Source data:
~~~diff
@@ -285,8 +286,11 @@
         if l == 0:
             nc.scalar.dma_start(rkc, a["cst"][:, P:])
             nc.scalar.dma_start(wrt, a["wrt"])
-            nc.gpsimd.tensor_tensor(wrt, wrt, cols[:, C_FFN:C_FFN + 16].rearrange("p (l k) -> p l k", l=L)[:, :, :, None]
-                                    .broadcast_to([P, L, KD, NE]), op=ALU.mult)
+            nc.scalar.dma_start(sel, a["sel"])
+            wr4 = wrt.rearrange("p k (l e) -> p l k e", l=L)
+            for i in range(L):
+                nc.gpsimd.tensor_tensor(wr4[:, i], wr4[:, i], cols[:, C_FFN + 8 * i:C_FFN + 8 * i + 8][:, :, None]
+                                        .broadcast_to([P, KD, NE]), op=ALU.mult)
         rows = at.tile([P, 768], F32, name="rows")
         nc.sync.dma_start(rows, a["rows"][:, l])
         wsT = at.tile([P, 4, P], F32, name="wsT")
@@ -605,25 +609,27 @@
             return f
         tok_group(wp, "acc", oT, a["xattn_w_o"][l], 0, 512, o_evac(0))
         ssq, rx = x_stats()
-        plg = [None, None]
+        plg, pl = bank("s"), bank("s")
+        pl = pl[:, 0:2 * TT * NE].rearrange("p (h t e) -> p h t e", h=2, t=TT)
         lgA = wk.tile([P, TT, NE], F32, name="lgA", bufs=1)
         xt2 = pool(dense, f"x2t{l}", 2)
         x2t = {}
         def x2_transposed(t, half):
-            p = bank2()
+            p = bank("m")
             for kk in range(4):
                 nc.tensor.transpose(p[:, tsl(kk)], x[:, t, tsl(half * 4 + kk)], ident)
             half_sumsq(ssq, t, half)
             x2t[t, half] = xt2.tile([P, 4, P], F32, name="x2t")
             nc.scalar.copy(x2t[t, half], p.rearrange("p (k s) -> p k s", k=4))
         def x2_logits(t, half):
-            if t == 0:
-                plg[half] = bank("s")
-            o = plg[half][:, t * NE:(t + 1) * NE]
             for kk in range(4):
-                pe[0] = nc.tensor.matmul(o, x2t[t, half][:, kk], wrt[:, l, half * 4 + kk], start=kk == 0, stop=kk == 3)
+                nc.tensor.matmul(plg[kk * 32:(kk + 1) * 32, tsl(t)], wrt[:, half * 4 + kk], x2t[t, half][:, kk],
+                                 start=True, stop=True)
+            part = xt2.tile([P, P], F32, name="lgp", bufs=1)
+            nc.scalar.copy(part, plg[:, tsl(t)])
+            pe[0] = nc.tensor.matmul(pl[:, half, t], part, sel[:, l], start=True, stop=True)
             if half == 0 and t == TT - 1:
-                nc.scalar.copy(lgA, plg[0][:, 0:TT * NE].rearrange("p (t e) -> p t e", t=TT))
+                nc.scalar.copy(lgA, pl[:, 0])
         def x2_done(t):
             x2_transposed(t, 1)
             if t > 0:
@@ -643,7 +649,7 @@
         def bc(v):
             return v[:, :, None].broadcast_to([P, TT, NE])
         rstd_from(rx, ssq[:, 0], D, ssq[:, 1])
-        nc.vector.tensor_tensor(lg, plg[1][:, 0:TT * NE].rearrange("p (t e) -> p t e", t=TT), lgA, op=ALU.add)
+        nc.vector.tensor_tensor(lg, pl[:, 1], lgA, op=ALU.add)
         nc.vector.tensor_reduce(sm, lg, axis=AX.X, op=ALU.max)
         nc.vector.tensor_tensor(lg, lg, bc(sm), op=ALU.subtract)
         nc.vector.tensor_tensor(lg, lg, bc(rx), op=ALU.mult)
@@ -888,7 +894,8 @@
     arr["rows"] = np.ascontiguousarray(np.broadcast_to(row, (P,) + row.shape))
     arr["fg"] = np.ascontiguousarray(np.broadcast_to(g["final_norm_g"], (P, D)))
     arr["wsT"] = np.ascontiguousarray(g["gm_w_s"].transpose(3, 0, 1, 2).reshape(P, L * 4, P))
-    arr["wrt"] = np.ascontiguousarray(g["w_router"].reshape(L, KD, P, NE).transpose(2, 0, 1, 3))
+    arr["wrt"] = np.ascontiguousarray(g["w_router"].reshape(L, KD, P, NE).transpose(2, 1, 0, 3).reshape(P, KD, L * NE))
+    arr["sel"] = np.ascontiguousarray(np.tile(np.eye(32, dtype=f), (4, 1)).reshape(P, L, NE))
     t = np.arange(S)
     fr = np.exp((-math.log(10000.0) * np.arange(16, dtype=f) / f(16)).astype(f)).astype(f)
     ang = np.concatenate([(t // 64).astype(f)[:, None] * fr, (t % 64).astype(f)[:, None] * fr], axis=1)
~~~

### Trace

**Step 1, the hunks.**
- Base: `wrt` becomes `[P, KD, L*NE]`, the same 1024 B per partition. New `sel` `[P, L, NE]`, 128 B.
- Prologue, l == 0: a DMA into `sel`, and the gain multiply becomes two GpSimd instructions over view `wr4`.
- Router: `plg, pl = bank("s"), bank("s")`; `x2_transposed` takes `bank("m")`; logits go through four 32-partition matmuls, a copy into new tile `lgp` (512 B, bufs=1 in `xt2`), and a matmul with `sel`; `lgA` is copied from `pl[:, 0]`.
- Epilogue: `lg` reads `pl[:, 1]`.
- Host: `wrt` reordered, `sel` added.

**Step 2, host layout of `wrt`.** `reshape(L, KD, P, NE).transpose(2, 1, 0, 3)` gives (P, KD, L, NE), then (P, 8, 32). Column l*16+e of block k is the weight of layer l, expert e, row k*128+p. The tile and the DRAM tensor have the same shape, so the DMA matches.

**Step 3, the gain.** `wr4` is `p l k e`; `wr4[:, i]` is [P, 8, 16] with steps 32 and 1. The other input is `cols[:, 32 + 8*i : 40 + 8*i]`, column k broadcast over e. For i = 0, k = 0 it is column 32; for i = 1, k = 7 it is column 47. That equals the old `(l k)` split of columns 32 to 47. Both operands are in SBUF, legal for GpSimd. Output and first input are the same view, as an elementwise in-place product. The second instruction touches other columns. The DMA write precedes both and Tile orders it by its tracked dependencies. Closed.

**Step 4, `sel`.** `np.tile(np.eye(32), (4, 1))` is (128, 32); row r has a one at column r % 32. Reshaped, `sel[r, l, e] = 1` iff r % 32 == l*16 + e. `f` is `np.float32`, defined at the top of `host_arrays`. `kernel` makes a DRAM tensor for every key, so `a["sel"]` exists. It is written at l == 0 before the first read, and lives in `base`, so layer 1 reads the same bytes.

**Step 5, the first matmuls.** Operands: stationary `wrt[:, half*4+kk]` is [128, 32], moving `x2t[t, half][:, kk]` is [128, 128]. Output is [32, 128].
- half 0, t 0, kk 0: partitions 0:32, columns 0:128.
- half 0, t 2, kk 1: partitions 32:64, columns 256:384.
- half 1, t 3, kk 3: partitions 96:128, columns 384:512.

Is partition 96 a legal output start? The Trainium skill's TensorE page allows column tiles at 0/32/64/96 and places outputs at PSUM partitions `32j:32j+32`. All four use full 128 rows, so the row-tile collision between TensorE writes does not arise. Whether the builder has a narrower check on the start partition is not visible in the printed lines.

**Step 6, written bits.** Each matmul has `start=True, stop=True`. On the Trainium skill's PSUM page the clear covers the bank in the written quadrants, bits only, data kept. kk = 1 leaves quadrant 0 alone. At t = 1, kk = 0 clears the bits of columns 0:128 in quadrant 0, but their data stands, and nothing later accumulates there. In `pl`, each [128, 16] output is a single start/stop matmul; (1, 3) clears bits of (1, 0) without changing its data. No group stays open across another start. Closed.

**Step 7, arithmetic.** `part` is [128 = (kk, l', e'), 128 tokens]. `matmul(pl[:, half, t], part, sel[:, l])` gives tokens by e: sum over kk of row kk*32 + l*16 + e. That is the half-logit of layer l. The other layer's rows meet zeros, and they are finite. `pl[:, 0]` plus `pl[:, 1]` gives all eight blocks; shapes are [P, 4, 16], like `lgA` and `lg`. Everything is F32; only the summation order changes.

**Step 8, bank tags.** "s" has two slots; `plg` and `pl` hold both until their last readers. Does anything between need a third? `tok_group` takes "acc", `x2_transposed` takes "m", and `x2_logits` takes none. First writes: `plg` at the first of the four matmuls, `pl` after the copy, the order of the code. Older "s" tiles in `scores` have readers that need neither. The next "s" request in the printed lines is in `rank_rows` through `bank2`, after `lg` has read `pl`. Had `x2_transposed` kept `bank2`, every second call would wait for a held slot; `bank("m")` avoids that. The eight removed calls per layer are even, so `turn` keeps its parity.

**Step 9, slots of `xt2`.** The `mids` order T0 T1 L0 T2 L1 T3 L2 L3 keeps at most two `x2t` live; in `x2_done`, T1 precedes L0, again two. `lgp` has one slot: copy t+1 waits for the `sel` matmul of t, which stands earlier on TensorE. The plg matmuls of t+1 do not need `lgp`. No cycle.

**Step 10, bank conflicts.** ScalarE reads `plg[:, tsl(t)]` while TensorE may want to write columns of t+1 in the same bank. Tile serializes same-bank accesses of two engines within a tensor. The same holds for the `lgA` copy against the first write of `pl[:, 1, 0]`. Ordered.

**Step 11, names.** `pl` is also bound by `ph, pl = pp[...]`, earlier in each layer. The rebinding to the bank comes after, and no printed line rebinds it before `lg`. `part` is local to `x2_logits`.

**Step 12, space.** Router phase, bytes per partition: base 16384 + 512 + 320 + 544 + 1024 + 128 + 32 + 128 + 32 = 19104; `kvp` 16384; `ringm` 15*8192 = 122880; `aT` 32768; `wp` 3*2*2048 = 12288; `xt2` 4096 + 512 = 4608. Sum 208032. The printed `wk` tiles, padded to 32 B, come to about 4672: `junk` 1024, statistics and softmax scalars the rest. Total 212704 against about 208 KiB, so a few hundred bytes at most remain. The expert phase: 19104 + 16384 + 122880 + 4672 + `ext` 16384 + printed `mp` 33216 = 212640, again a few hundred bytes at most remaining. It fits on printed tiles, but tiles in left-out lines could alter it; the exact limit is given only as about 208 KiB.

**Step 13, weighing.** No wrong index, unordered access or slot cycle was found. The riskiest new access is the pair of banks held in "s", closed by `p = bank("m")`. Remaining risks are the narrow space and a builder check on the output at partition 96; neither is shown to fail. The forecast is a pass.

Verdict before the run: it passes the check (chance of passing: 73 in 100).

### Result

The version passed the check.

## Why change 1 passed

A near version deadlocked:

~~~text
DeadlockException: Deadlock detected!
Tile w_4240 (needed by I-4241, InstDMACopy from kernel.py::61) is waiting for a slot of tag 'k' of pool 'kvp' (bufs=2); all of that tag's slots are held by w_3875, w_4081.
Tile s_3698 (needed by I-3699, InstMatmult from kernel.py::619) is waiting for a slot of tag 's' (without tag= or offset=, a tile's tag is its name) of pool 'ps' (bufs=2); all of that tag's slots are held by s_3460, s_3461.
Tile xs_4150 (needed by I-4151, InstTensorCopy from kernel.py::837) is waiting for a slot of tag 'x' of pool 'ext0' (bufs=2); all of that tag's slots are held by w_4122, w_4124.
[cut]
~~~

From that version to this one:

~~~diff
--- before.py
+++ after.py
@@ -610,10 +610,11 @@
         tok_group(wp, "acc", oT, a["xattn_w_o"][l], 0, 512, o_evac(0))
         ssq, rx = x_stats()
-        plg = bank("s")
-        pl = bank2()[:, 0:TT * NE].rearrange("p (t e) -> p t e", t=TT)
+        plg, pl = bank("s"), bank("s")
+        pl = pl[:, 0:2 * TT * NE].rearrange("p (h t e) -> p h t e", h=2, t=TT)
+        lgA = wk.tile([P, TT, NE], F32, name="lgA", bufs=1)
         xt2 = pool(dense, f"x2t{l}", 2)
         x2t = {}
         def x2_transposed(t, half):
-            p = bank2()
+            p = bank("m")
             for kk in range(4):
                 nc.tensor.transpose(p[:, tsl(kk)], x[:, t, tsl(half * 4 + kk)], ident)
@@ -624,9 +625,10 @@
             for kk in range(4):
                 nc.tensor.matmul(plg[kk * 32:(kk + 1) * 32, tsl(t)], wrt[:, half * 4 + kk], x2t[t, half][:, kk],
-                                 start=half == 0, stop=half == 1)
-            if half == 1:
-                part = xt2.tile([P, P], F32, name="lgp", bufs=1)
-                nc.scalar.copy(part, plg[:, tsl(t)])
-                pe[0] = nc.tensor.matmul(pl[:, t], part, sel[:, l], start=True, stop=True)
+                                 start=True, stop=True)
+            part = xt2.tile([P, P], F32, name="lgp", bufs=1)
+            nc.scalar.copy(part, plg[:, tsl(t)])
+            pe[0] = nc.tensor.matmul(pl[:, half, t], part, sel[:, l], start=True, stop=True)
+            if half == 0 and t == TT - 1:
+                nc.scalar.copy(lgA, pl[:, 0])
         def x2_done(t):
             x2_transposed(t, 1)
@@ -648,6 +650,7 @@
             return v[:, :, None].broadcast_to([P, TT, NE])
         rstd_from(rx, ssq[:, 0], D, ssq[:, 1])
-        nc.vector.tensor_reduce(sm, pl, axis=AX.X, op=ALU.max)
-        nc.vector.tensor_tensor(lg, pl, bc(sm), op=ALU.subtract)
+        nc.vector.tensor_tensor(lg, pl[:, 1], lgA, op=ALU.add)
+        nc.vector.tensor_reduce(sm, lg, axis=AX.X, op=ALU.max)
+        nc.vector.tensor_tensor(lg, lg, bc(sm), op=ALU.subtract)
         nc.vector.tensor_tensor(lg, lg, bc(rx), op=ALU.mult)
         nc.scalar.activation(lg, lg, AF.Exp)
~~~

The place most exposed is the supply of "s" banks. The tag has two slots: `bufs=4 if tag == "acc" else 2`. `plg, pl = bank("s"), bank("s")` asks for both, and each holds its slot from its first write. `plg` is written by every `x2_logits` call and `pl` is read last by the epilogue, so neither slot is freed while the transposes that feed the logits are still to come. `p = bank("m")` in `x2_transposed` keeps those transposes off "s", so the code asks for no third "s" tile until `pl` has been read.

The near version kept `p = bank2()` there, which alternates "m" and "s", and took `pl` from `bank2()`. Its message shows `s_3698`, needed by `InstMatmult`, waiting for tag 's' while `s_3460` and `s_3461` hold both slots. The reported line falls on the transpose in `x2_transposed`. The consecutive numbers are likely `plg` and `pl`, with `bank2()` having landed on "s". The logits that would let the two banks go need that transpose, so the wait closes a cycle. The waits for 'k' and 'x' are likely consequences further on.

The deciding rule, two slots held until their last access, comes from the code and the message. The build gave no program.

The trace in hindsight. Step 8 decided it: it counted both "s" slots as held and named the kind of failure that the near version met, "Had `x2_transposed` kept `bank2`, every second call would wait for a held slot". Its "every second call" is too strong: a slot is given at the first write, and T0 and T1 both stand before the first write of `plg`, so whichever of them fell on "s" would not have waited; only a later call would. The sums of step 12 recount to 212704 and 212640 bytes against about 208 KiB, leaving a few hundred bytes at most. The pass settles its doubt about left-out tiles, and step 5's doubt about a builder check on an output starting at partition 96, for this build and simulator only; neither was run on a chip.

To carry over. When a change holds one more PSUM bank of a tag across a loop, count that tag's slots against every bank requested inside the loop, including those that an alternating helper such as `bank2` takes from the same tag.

_Exercise:_ Only lines holding the word "becomes" are wanted, so copy each of them from the records above.

_Task output:_
- Base: `wrt` becomes `[P, KD, L*NE]`, the same 1024 B per partition. New `sel` `[P, L, NE]`, 128 B.
- Prologue, l == 0: a DMA into `sel`, and the gain multiply becomes two GpSimd instructions over view `wr4`.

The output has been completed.